Your answer should be the lines below from the one holding "D_IN = sum(IN_SPLITS)" through the one holding "SSD_GROUPS = 4", copied exactly and with nothing else.

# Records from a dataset

#####

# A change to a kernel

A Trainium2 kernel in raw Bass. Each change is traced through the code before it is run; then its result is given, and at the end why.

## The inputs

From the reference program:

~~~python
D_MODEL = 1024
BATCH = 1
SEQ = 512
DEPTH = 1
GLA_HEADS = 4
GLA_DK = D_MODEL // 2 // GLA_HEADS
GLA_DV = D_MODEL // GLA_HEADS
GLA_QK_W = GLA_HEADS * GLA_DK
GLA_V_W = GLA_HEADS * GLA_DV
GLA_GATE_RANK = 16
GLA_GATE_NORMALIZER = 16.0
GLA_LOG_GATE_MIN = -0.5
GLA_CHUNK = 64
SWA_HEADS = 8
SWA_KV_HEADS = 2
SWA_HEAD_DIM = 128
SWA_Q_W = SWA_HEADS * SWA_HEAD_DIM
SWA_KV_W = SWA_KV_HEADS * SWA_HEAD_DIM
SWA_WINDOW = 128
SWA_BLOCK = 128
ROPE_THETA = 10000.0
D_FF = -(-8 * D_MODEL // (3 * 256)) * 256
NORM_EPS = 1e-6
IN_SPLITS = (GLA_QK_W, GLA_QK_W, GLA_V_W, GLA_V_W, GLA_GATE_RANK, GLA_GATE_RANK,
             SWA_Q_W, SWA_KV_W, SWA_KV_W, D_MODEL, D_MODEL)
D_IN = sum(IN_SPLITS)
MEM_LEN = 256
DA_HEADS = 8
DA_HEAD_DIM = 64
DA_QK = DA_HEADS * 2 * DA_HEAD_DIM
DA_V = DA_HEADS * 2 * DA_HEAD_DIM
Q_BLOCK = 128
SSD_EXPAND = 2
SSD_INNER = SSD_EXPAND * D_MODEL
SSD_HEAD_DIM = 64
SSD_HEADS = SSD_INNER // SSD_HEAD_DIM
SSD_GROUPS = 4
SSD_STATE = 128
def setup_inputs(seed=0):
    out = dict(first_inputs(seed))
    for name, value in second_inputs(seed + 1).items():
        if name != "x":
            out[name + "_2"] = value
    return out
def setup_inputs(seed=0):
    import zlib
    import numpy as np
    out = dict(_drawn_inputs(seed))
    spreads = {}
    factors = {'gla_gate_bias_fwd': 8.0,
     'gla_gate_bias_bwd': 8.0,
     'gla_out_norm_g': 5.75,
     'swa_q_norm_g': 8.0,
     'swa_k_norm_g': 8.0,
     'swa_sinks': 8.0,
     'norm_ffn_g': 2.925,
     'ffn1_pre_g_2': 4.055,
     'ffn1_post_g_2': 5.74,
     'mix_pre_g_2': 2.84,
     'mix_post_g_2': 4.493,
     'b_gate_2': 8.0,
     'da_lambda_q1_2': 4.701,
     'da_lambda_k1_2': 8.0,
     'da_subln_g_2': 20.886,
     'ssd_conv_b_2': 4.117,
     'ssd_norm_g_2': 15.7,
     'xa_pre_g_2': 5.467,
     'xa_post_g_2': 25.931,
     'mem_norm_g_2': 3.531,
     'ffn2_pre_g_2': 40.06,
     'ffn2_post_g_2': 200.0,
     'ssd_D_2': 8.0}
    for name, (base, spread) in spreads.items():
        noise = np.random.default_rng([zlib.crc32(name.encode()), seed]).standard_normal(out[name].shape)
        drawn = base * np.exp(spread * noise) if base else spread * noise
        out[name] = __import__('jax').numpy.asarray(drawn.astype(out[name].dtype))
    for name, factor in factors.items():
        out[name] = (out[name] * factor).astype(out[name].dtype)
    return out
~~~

#####

# Response to the task
D_IN = sum(IN_SPLITS)
MEM_LEN = 256
DA_HEADS = 8
DA_HEAD_DIM = 64
DA_QK = DA_HEADS * 2 * DA_HEAD_DIM
DA_V = DA_HEADS * 2 * DA_HEAD_DIM
Q_BLOCK = 128
SSD_EXPAND = 2
SSD_INNER = SSD_EXPAND * D_MODEL
SSD_HEAD_DIM = 64
SSD_HEADS = SSD_INNER // SSD_HEAD_DIM
SSD_GROUPS = 4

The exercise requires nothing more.